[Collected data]
───
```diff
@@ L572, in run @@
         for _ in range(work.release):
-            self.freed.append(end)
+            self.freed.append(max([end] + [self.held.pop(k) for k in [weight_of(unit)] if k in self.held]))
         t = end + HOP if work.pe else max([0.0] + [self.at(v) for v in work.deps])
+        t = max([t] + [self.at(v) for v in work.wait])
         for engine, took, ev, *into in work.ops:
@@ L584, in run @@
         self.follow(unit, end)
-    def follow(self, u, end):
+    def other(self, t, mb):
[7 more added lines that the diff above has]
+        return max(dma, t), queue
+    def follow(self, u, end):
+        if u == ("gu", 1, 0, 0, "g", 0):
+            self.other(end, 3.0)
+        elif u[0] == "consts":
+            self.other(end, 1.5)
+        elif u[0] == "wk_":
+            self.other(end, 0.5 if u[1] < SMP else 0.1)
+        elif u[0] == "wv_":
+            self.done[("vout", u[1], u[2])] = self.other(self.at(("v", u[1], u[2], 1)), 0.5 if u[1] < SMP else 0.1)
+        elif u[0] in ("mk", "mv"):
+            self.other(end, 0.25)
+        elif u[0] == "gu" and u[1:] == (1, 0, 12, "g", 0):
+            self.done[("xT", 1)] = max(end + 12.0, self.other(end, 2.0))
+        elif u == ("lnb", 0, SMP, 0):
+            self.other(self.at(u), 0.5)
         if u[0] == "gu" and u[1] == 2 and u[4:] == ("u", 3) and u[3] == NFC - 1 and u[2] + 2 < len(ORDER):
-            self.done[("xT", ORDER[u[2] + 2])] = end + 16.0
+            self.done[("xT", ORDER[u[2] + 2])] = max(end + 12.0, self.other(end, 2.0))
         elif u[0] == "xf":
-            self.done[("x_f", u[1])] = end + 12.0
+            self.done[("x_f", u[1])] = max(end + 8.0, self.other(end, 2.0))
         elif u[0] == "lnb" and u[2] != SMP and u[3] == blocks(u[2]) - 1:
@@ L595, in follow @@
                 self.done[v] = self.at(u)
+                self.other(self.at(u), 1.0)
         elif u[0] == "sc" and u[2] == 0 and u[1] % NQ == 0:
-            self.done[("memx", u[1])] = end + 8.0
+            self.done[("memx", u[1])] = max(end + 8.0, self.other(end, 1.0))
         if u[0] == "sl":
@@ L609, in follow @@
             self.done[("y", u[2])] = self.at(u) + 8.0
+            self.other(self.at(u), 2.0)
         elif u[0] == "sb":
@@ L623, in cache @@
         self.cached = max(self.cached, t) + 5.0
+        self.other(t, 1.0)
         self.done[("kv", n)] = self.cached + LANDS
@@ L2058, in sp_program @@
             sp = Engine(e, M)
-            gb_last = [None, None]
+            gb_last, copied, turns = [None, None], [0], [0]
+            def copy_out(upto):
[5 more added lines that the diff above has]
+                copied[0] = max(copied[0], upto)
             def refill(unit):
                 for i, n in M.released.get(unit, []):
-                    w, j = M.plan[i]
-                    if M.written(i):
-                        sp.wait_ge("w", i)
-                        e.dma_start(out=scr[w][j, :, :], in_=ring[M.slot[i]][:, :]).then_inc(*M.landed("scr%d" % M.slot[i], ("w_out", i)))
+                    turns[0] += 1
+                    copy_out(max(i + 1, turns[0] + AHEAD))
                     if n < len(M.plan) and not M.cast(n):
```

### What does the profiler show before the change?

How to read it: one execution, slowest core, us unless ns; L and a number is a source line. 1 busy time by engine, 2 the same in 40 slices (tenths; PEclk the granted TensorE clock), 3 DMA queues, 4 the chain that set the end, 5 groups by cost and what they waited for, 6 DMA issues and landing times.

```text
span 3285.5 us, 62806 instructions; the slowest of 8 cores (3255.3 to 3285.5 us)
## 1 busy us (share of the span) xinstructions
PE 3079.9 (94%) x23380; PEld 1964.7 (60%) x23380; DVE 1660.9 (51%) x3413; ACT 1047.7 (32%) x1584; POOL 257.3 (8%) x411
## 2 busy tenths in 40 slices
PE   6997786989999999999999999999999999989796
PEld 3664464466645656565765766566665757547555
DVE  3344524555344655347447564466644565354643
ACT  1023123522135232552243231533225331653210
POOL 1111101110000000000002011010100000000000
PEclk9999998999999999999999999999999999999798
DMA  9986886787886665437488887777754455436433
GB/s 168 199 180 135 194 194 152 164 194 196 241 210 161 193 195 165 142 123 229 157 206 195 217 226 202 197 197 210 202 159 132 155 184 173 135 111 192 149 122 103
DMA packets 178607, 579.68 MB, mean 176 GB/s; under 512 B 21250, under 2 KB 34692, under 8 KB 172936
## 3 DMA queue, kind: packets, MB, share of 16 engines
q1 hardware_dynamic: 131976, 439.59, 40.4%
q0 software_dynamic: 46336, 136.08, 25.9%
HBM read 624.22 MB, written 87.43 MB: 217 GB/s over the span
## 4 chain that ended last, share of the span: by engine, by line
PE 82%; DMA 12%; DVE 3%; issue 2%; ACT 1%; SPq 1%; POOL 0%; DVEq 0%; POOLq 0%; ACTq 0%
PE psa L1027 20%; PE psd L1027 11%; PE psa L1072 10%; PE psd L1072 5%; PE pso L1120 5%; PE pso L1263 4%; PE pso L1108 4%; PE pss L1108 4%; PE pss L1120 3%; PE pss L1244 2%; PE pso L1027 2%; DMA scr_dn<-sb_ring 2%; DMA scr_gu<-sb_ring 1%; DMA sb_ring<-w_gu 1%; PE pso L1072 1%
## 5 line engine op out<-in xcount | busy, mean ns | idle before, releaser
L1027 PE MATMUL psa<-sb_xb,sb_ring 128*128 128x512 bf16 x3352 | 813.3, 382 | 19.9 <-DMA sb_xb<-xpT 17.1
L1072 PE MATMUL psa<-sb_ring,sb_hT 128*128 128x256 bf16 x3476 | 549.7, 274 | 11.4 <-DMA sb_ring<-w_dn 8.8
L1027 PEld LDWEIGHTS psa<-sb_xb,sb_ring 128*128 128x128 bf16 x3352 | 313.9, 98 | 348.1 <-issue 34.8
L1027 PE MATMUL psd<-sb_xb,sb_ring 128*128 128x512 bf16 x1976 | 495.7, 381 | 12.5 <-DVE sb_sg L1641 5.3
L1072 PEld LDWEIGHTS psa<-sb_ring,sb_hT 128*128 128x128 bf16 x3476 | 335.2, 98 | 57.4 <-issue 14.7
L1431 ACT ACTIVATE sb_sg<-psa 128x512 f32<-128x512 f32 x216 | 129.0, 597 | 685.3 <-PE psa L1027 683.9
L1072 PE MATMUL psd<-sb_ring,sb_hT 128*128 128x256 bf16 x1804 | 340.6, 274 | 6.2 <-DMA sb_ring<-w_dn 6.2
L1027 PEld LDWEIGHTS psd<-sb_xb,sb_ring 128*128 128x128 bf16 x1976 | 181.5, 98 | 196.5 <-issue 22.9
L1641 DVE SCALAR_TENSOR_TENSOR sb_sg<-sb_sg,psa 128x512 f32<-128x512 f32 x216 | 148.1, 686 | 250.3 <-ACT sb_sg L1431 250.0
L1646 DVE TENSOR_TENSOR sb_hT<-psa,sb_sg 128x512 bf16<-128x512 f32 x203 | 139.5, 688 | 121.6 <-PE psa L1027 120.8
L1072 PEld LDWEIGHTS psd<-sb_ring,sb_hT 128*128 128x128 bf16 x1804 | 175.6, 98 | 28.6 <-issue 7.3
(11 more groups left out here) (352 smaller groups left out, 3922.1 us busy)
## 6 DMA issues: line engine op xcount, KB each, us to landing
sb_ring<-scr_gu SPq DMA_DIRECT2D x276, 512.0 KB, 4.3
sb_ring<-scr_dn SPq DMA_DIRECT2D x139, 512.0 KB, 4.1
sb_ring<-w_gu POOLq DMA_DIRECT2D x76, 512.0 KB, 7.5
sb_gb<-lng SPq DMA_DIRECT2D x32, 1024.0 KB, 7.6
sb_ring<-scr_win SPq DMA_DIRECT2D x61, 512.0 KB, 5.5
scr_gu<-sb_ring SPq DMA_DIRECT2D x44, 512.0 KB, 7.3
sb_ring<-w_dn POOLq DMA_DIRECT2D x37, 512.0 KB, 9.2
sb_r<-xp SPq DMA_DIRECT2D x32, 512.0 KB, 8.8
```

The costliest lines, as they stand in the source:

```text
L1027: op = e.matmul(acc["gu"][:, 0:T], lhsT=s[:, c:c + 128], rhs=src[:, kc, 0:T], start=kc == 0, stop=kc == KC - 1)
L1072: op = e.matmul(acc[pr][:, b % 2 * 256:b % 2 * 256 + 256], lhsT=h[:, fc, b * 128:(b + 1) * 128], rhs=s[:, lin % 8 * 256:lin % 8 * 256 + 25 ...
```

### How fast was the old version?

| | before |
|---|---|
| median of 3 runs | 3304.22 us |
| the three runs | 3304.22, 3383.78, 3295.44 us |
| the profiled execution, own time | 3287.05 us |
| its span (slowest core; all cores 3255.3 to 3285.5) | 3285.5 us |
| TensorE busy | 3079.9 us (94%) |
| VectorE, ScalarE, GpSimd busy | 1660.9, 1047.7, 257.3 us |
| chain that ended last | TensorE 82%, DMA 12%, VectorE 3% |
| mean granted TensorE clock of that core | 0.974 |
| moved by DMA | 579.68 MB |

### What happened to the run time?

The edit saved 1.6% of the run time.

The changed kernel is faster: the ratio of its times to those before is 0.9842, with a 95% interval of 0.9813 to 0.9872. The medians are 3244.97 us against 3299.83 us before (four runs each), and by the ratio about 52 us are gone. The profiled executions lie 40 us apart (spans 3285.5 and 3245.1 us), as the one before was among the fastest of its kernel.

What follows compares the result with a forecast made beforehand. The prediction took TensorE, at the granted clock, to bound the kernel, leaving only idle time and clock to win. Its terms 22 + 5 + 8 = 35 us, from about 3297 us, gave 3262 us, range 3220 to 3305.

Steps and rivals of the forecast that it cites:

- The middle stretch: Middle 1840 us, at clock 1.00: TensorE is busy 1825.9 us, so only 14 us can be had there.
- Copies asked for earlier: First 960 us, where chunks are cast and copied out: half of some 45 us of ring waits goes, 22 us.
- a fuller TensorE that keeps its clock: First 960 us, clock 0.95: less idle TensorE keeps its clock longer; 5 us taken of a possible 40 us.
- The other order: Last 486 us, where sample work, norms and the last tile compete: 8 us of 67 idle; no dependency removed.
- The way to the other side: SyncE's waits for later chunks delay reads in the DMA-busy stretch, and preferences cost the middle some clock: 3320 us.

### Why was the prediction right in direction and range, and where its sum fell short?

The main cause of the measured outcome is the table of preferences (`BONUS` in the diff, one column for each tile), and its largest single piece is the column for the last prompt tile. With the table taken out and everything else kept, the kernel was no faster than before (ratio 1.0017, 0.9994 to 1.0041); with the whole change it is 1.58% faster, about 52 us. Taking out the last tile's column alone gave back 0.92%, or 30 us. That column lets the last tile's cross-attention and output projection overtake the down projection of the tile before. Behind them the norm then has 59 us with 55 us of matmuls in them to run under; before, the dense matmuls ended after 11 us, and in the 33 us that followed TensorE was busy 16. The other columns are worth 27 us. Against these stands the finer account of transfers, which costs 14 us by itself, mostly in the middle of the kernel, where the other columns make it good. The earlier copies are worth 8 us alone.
───
[ACTION ITEM] Within the entries, count the lines containing the string "earlier" and state nothing but the result.

[EXERCISE OUTPUT] 2